> _Supplied entries_:
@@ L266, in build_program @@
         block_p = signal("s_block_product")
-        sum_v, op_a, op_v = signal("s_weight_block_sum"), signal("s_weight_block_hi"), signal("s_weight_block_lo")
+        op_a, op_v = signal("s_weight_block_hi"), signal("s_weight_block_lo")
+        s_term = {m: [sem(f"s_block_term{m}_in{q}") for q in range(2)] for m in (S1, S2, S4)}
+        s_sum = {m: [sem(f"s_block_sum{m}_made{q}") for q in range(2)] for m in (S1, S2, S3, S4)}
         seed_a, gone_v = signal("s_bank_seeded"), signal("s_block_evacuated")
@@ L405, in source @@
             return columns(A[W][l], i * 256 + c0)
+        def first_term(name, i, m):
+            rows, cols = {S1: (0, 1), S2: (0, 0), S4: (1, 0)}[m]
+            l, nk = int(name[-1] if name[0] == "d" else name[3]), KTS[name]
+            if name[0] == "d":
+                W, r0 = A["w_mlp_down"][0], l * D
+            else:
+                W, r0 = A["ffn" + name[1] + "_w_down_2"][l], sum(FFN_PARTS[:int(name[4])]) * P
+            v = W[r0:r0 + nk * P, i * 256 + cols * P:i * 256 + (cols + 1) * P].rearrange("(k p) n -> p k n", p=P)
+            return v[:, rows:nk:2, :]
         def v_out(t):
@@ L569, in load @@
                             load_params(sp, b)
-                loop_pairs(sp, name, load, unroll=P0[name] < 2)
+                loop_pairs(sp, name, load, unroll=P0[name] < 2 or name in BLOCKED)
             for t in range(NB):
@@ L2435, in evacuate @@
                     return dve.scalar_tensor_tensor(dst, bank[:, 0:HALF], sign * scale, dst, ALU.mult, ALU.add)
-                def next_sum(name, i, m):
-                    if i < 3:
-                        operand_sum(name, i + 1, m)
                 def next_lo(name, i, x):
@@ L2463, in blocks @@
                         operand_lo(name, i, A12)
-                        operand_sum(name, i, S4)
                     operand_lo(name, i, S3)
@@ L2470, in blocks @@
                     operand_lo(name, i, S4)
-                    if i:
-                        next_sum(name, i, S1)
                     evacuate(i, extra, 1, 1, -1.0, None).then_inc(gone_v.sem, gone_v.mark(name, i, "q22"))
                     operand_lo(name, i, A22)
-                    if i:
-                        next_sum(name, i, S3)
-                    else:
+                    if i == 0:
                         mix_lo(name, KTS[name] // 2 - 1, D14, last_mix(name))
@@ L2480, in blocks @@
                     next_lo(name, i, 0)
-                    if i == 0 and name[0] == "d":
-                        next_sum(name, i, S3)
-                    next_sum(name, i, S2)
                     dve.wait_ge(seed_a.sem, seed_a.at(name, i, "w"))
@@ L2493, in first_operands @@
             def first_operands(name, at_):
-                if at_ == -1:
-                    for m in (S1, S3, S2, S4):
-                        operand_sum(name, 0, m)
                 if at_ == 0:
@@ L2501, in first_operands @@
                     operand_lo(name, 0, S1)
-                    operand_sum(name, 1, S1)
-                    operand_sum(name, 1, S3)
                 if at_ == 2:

> _What to work on_: Which lines of the records above contain the word "unroll"? Copy each of them.

> _Solution to this exercise_:
-                loop_pairs(sp, name, load, unroll=P0[name] < 2)
+                loop_pairs(sp, name, load, unroll=P0[name] < 2 or name in BLOCKED)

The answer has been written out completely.